### Activity
Within the records below, reproduce without change the lines from the line that has "# A row-wise" through the line that has "- **hgrn**: absolute", and only those.

.....

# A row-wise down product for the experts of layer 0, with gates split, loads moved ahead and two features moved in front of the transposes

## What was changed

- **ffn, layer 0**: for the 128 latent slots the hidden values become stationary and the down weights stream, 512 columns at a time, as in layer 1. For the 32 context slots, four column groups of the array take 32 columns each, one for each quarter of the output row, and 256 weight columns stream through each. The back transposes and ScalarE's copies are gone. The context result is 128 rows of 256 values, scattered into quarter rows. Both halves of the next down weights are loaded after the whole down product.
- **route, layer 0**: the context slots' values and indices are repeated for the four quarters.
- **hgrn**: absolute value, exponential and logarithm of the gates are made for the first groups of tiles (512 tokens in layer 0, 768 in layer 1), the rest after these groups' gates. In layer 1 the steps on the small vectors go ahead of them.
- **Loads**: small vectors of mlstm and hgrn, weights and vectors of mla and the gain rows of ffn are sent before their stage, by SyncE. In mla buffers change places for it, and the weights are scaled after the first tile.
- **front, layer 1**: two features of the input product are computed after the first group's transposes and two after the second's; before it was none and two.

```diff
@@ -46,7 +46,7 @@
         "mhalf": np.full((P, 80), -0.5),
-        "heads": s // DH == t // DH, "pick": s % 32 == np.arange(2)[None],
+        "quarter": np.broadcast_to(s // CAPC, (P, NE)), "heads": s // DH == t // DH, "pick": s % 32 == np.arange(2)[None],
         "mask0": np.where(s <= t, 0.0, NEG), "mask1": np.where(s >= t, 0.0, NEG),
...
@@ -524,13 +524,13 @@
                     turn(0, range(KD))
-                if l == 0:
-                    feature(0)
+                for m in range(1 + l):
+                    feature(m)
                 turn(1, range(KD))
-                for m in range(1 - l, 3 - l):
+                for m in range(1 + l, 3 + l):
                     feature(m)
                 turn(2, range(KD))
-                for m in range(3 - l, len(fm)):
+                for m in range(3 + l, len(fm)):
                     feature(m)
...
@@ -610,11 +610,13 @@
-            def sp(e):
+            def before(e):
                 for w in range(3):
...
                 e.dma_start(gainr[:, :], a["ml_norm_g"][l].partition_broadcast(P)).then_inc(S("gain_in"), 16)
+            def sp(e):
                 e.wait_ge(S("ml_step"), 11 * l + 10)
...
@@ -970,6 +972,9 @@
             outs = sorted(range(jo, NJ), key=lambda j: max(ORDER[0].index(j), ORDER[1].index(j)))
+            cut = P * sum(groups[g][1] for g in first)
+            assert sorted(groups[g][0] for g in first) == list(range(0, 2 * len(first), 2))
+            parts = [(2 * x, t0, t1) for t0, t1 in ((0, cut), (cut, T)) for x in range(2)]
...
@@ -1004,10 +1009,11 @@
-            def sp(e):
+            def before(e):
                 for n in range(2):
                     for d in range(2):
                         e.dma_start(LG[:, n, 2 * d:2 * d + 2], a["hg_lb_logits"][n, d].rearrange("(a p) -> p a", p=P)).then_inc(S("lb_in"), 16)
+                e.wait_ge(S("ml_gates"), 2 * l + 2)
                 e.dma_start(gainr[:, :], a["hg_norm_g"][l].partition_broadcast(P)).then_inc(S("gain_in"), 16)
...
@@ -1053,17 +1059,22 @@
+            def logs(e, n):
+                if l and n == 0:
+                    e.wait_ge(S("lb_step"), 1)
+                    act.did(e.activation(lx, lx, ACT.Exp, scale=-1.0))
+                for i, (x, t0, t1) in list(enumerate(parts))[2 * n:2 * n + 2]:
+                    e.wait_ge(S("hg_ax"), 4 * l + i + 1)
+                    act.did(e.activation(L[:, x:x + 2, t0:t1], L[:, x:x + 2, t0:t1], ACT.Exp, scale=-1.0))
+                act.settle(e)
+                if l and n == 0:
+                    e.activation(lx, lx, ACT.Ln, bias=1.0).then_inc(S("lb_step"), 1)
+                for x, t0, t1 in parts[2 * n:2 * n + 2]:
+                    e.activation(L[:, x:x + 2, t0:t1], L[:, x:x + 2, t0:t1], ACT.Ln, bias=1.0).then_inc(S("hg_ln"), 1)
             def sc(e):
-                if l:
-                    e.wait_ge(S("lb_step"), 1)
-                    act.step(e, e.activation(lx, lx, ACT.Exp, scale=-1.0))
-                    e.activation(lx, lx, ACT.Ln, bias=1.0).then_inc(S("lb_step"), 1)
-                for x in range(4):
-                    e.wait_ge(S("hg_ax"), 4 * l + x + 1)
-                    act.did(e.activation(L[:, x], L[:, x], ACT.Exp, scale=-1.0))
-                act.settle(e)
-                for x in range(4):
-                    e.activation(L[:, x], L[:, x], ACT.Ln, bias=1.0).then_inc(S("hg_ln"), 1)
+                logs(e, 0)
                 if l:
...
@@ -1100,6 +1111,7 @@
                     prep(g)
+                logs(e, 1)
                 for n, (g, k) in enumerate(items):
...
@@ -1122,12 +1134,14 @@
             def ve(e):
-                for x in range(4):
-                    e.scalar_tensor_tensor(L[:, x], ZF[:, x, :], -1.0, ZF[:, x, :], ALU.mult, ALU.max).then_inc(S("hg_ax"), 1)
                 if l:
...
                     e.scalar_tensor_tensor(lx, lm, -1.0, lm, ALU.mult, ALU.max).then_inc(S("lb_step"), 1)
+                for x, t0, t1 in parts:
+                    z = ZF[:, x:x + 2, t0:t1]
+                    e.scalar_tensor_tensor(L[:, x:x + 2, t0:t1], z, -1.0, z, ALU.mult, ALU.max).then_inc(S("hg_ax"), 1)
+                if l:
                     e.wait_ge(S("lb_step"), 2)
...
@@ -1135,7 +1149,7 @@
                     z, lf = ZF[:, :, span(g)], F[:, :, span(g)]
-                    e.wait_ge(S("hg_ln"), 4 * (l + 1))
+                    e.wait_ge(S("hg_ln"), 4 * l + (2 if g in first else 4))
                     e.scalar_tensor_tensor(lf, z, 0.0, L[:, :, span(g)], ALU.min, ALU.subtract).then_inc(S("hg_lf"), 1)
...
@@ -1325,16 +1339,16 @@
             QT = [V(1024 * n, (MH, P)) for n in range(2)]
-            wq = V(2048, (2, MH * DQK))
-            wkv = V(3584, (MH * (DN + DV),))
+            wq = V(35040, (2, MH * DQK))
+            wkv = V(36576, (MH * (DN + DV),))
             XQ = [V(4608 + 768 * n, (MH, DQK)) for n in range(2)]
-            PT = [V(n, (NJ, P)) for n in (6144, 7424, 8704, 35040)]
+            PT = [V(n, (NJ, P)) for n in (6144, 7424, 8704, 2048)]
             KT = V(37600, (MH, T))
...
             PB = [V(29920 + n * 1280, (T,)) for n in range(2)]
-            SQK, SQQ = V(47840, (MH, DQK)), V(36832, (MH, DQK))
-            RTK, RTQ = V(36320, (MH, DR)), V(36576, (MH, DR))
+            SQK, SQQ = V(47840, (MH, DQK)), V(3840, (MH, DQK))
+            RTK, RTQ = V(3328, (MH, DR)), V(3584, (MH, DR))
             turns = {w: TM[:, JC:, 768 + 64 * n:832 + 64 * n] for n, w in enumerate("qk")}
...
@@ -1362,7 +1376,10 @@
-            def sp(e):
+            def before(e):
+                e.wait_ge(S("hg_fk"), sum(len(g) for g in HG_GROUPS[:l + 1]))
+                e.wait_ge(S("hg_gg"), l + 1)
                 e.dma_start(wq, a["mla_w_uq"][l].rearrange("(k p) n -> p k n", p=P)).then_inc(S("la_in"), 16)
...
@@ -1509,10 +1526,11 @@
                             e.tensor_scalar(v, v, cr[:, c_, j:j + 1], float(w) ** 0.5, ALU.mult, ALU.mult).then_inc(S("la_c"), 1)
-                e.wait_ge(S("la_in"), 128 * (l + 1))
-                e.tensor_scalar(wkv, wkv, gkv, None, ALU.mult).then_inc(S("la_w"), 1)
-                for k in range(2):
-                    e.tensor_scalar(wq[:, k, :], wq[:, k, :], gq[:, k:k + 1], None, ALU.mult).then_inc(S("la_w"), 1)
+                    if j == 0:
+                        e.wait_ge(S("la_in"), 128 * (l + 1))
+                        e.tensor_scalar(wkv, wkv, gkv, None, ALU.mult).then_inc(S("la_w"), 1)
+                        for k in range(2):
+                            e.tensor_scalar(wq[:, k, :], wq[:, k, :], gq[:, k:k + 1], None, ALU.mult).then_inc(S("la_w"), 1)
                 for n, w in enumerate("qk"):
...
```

.....

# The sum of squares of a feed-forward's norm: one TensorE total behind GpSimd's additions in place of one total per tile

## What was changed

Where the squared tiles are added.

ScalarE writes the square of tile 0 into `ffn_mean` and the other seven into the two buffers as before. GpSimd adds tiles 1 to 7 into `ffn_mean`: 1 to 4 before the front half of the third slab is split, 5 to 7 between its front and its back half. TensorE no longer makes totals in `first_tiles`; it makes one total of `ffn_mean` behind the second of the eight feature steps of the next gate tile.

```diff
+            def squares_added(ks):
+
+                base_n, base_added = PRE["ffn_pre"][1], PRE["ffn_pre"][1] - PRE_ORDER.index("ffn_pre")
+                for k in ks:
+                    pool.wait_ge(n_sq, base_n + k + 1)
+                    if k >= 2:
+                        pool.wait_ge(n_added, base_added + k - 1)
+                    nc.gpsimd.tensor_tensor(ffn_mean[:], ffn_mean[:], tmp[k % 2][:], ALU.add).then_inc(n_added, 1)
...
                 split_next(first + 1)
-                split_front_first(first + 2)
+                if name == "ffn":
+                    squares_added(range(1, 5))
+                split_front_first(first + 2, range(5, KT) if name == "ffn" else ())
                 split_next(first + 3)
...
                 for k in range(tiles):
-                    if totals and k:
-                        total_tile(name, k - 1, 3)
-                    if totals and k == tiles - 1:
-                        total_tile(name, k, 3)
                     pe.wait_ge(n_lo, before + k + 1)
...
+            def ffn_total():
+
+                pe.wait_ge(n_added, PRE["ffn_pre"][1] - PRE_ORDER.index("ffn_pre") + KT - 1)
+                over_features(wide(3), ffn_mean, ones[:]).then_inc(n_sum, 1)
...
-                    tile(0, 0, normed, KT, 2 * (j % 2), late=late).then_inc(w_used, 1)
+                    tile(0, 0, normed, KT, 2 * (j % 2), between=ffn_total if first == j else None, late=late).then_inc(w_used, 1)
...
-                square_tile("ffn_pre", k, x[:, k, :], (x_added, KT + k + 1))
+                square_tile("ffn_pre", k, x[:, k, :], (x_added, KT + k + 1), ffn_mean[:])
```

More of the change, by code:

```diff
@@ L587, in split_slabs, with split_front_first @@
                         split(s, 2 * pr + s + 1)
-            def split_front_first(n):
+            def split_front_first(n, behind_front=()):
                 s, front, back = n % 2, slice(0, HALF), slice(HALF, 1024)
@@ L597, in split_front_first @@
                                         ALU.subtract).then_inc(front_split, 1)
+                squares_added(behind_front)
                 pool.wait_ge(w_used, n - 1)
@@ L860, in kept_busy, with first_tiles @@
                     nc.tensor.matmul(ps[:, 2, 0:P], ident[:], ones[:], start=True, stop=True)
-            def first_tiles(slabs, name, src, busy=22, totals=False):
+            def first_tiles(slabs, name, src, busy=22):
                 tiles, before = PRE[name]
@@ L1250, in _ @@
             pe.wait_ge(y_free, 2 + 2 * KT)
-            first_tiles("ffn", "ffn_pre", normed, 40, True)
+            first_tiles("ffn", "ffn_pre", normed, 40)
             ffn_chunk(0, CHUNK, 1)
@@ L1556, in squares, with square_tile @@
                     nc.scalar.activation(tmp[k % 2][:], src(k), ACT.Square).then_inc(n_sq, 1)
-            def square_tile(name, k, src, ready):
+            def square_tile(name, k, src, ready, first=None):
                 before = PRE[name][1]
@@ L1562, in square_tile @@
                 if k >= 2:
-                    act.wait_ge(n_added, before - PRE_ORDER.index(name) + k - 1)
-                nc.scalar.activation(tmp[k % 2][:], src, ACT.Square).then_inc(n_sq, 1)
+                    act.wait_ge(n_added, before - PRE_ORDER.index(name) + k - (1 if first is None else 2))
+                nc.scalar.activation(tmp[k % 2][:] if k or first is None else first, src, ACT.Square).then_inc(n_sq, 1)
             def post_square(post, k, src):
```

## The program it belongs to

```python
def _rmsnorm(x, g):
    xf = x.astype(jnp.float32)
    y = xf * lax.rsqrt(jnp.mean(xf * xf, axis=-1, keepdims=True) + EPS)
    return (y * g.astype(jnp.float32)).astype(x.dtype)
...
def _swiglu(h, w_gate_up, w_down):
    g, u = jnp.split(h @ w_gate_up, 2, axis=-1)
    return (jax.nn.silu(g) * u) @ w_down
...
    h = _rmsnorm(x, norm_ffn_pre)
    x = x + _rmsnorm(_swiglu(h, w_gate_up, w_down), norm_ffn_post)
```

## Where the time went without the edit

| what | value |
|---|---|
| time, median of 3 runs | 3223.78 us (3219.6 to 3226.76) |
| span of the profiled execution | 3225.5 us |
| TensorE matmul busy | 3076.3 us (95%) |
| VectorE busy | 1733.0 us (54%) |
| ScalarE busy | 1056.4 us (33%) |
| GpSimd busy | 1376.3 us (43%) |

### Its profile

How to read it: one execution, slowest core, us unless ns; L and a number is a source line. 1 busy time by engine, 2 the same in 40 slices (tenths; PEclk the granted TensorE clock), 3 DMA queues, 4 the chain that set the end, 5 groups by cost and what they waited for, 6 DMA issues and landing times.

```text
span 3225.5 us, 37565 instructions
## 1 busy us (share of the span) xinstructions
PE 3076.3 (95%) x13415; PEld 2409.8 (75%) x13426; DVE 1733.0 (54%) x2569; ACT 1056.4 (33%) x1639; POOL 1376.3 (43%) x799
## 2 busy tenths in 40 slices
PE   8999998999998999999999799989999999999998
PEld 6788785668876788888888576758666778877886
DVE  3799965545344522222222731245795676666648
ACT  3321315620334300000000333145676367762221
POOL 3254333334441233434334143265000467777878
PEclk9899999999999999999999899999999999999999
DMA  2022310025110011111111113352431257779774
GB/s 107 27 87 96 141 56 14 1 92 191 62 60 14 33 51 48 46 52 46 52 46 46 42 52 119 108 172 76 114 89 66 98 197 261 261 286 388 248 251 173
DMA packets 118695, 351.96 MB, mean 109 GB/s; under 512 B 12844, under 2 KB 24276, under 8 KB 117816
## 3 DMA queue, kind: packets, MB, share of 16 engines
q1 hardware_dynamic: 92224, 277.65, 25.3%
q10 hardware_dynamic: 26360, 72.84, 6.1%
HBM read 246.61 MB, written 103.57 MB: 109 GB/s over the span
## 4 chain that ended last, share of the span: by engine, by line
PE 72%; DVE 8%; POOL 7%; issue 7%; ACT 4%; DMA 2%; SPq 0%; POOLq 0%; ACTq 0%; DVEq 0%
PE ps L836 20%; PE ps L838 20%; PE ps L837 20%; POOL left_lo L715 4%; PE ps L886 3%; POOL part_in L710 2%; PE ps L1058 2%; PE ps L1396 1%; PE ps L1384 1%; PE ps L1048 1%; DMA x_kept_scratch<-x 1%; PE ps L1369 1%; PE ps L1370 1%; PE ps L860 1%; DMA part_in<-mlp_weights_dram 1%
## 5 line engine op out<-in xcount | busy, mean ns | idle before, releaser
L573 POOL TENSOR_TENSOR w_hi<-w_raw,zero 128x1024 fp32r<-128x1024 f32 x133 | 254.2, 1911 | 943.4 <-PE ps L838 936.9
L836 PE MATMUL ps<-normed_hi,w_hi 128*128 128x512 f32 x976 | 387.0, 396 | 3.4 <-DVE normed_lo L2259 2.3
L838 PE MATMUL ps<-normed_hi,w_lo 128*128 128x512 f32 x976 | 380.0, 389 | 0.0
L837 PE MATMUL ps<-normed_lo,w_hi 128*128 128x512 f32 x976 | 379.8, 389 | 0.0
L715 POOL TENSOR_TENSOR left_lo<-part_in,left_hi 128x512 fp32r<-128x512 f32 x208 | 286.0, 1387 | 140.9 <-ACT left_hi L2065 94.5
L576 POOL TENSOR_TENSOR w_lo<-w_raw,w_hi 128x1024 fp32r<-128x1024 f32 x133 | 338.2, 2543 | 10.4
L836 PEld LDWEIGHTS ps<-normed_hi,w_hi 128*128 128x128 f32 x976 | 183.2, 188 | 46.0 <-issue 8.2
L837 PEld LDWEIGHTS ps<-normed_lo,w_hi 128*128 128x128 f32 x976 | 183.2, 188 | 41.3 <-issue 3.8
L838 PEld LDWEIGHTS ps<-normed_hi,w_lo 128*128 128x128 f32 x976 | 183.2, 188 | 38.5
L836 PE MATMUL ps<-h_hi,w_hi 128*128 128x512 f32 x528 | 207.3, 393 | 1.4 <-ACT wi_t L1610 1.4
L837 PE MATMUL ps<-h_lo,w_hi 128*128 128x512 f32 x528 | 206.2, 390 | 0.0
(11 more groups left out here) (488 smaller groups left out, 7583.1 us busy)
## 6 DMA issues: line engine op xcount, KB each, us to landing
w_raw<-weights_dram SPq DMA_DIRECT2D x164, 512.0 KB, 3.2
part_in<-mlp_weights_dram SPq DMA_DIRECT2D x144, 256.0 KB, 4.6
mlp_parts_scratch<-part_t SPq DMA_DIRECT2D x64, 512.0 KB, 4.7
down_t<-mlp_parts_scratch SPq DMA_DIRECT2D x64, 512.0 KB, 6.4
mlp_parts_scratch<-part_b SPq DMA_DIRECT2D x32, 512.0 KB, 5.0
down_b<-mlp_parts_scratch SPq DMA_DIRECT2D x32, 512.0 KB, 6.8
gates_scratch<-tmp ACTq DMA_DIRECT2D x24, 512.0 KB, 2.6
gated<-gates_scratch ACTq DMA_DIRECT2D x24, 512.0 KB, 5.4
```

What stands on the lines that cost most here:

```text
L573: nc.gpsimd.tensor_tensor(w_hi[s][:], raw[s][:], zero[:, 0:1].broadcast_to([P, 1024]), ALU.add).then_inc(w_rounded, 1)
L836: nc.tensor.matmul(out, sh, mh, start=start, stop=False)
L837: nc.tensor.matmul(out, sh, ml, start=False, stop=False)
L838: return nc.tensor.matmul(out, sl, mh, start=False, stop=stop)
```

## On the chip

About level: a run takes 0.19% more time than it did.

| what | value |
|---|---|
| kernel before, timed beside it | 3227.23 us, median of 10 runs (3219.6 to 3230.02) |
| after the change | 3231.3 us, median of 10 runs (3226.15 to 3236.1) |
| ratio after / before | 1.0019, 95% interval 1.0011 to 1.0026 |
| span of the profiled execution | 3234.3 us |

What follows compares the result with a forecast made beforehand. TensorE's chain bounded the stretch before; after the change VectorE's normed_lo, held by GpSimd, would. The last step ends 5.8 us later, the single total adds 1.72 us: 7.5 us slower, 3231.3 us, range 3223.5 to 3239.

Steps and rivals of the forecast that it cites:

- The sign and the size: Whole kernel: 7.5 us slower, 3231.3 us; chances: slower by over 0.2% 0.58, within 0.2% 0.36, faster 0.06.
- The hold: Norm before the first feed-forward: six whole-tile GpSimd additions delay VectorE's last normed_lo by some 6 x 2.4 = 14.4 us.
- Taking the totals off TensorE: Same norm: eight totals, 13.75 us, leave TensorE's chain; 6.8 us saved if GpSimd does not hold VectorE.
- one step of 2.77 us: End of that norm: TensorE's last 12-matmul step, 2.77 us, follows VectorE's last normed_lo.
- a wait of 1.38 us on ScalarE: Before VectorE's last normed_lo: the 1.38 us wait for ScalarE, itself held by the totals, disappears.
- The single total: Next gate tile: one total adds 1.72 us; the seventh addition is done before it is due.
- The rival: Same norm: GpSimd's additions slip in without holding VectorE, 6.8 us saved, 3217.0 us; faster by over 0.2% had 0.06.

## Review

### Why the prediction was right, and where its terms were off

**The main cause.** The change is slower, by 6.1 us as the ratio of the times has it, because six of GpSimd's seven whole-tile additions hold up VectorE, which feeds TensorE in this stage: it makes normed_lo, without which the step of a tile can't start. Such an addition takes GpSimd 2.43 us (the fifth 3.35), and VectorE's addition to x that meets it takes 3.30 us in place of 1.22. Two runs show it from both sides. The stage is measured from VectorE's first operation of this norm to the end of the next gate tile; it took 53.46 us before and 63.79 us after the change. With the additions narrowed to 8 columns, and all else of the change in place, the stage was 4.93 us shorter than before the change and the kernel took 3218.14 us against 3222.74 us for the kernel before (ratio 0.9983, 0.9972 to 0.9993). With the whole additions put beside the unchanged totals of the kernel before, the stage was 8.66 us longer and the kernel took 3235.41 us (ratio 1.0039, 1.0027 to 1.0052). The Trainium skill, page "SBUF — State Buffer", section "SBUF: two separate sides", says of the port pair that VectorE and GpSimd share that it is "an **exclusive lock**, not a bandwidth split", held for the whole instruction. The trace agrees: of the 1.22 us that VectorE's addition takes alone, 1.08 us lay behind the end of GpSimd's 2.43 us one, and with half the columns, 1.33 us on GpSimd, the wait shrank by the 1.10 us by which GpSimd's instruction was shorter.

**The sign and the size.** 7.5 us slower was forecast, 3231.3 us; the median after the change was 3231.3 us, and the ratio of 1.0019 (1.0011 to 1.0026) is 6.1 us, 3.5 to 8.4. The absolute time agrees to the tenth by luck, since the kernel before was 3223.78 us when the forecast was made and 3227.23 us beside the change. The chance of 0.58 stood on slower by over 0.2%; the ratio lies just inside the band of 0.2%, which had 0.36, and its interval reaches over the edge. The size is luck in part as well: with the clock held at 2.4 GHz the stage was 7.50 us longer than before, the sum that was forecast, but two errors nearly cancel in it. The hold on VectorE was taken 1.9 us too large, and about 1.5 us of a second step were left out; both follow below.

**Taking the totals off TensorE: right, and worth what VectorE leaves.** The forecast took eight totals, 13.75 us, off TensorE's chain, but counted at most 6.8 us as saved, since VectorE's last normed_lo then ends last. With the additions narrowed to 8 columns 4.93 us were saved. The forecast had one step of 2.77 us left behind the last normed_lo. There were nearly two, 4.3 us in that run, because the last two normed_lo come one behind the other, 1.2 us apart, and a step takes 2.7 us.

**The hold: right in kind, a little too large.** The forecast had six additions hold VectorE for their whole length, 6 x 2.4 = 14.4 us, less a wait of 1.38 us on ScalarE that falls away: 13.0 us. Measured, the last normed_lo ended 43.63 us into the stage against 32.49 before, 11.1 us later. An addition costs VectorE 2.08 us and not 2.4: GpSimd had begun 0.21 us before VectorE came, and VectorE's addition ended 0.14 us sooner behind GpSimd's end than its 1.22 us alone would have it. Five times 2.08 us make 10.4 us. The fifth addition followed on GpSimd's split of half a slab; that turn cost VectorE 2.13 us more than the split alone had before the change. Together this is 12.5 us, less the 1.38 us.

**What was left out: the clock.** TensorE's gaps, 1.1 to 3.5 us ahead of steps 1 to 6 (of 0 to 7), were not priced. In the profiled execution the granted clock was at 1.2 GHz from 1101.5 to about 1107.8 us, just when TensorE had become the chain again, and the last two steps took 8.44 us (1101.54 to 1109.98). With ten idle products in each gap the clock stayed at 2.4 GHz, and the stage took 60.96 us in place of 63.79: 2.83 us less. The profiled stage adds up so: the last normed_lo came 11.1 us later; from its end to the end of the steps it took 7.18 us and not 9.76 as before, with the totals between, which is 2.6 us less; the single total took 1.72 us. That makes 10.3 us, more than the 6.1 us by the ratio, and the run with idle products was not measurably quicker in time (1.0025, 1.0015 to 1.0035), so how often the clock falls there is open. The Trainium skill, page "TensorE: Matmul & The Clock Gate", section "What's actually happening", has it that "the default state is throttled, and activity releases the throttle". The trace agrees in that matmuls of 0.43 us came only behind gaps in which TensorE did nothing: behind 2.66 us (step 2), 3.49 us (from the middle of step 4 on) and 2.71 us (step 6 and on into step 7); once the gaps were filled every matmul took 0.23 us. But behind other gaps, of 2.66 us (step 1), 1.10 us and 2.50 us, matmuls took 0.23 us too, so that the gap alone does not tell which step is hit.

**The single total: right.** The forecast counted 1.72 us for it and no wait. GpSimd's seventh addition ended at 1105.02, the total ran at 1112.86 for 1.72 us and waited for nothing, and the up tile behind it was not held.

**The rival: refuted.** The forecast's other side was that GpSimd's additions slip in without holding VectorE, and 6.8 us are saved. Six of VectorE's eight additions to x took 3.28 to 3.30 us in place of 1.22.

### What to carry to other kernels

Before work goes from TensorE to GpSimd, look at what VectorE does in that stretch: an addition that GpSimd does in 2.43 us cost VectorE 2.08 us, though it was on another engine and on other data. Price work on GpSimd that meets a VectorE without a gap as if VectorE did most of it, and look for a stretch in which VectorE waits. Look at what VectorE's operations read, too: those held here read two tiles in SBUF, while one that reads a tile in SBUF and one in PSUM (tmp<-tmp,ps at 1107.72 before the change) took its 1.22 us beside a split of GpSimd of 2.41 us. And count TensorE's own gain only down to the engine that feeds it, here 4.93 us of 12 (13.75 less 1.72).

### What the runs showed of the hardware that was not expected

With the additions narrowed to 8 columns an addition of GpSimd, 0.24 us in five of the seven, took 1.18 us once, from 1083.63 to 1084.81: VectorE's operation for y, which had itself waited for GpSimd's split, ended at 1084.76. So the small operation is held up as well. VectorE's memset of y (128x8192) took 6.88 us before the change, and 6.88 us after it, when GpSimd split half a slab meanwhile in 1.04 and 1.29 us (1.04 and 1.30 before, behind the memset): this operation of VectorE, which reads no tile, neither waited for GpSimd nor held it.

.....

### Task response
# A row-wise down product for the experts of layer 0, with gates split, loads moved ahead and two features moved in front of the transposes

## What was changed

- **ffn, layer 0**: for the 128 latent slots the hidden values become stationary and the down weights stream, 512 columns at a time, as in layer 1. For the 32 context slots, four column groups of the array take 32 columns each, one for each quarter of the output row, and 256 weight columns stream through each. The back transposes and ScalarE's copies are gone. The context result is 128 rows of 256 values, scattered into quarter rows. Both halves of the next down weights are loaded after the whole down product.
- **route, layer 0**: the context slots' values and indices are repeated for the four quarters.
- **hgrn**: absolute value, exponential and logarithm of the gates are made for the first groups of tiles (512 tokens in layer 0, 768 in layer 1), the rest after these groups' gates. In layer 1 the steps on the small vectors go ahead of them.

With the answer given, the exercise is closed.